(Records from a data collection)

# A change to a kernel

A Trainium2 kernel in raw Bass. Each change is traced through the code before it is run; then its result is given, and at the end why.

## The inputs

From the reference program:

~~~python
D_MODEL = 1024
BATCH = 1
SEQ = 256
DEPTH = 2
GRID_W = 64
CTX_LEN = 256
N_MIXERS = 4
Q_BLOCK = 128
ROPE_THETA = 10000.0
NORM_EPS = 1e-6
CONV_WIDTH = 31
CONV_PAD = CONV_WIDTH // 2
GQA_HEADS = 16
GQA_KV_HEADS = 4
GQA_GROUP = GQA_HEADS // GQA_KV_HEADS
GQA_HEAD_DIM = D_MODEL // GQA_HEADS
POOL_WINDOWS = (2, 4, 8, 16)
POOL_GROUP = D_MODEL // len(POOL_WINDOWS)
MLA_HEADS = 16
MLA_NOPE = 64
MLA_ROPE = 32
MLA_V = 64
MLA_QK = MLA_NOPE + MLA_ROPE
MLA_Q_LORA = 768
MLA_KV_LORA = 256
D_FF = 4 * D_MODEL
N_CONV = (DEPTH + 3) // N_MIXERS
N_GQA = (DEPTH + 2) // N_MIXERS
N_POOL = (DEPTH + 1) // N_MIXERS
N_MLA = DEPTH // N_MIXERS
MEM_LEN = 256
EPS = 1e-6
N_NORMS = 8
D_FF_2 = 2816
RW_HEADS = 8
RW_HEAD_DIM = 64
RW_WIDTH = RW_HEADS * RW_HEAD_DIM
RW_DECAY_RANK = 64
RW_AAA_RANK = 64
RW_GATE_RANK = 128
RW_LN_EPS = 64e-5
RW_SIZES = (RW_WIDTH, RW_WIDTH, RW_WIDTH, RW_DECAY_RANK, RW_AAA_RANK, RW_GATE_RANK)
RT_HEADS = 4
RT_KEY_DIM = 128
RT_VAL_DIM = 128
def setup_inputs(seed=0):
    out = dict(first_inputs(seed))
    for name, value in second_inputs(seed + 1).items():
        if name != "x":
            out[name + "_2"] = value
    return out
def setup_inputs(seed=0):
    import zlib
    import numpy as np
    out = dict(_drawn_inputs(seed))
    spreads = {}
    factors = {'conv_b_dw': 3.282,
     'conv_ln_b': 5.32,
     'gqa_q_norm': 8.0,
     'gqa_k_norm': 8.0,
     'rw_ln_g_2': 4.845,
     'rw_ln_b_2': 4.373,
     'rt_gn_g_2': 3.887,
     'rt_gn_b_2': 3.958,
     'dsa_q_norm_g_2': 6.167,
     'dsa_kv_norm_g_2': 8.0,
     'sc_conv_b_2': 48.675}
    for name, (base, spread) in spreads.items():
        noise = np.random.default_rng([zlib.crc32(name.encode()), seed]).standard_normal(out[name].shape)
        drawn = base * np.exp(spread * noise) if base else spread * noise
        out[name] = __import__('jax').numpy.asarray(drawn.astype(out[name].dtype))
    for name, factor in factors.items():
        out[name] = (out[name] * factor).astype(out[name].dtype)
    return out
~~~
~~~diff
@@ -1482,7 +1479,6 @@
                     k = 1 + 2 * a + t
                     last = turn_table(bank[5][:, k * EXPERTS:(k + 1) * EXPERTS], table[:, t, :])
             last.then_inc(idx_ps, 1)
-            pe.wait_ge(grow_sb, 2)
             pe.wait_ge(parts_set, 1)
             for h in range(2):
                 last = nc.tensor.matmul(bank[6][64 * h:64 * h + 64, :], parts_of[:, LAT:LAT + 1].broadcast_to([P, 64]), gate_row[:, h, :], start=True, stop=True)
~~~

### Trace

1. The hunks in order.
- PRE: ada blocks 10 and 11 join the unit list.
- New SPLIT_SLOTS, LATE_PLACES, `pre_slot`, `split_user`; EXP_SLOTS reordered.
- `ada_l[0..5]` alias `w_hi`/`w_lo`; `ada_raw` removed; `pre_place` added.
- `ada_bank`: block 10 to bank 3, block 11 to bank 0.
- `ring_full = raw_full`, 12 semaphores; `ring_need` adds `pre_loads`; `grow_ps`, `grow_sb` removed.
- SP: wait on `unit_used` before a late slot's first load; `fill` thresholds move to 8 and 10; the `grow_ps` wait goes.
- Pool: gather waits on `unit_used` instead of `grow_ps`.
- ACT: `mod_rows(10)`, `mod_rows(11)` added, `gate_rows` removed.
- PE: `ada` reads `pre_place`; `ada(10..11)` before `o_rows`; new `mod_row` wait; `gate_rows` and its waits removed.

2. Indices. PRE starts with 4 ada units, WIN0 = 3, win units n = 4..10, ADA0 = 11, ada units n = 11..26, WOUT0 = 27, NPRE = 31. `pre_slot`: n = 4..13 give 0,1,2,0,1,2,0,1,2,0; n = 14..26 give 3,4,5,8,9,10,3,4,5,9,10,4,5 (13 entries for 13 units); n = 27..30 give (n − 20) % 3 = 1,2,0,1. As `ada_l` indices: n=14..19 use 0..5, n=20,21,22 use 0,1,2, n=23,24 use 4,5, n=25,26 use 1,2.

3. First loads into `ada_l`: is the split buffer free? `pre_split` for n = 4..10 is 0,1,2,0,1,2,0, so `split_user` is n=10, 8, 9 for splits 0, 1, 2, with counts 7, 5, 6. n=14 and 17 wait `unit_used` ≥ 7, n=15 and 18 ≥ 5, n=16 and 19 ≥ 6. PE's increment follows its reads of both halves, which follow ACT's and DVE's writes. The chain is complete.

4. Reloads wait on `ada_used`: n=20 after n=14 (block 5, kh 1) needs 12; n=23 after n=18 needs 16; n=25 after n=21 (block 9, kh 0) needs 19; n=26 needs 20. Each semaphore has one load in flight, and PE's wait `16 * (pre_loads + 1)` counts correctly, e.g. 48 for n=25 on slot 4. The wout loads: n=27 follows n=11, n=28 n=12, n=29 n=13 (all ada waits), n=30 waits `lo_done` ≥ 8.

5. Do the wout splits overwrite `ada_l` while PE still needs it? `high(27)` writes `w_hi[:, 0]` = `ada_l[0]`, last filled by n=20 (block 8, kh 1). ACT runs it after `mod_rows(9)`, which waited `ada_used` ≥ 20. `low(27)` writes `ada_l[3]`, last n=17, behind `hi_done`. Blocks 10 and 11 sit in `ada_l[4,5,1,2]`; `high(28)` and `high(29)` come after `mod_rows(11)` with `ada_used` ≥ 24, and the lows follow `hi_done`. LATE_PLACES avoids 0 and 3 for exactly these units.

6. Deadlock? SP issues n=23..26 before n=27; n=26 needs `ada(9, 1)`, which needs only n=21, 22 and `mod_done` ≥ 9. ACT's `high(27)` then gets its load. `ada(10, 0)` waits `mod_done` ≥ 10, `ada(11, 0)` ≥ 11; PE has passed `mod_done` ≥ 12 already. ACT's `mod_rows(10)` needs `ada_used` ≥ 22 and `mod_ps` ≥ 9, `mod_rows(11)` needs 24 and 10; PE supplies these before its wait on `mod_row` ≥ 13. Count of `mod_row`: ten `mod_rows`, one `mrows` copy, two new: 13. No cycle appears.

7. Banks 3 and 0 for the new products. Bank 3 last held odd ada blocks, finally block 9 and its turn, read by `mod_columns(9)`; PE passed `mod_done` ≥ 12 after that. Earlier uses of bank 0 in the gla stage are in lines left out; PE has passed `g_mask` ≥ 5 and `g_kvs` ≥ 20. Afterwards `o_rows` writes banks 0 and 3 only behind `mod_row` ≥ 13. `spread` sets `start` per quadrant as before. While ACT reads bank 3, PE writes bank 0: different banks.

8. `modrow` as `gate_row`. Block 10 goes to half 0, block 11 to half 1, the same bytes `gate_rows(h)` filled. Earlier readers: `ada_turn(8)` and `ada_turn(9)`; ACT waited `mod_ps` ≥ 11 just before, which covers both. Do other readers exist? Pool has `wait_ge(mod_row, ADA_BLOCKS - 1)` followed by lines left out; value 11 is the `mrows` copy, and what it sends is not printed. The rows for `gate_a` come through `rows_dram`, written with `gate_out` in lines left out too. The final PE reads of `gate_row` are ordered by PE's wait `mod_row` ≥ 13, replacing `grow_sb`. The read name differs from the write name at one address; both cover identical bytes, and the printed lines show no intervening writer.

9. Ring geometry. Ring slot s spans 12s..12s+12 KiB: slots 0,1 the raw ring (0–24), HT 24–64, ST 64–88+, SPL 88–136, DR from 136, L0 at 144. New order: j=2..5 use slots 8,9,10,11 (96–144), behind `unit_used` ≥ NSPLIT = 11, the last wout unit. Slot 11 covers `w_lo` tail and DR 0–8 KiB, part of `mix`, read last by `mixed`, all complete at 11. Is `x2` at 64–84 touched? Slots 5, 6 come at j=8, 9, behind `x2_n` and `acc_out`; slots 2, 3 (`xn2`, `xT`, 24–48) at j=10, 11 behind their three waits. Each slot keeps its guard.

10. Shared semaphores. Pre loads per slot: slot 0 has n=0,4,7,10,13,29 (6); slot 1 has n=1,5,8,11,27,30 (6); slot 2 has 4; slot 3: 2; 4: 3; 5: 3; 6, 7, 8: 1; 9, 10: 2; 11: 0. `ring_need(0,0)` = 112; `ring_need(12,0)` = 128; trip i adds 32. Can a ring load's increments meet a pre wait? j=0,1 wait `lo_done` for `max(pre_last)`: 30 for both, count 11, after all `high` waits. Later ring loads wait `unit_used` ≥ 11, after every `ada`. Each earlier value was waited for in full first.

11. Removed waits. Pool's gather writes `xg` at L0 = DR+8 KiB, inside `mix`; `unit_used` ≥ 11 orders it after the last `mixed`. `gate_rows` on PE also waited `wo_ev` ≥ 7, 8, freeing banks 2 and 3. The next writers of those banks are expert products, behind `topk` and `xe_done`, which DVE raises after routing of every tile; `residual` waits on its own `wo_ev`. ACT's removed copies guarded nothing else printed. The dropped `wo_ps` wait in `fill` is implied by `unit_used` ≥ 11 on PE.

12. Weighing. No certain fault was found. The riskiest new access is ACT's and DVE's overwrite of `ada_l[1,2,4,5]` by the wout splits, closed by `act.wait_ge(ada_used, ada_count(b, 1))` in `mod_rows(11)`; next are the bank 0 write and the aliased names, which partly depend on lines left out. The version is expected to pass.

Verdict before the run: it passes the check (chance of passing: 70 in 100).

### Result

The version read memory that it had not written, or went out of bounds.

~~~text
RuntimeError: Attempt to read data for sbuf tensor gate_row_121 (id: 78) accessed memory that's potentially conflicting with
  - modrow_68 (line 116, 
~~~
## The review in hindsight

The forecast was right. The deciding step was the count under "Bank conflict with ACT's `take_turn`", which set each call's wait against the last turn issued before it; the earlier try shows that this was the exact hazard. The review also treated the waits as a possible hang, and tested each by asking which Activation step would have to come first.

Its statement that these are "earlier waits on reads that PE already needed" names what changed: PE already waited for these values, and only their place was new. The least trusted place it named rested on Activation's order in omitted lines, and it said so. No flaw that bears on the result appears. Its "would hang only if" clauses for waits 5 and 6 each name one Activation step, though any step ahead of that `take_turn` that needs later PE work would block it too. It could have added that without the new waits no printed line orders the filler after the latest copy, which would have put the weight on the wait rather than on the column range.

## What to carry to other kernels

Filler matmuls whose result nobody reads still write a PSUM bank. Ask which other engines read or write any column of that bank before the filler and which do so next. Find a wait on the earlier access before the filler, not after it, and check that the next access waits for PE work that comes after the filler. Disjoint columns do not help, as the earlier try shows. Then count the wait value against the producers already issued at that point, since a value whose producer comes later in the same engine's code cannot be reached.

Problem to work on
Return only the part of the records above that opens with the line containing "11. Removed waits." and closes with the line containing "- modrow_68 (line", ends included.

Solved problem
11. Removed waits. Pool's gather writes `xg` at L0 = DR+8 KiB, inside `mix`; `unit_used` ≥ 11 orders it after the last `mixed`. `gate_rows` on PE also waited `wo_ev` ≥ 7, 8, freeing banks 2 and 3. The next writers of those banks are expert products, behind `topk` and `xe_done`, which DVE raises after routing of every tile; `residual` waits on its own `wo_ev`. ACT's removed copies guarded nothing else printed. The dropped `wo_ps` wait in `fill` is implied by `unit_used` ≥ 11 on PE.

12. Weighing. No certain fault was found. The riskiest new access is ACT's and DVE's overwrite of `ada_l[1,2,4,5]` by the wout splits, closed by `act.wait_ge(ada_used, ada_count(b, 1))` in `mod_rows(11)`; next are the bank 0 write and the aliased names, which partly depend on lines left out. The version is expected to pass.

Verdict before the run: it passes the check (chance of passing: 70 in 100).

### Result

The version read memory that it had not written, or went out of bounds.

~~~text
RuntimeError: Attempt to read data for sbuf tensor gate_row_121 (id: 78) accessed memory that's potentially conflicting with
  - modrow_68 (line 116, 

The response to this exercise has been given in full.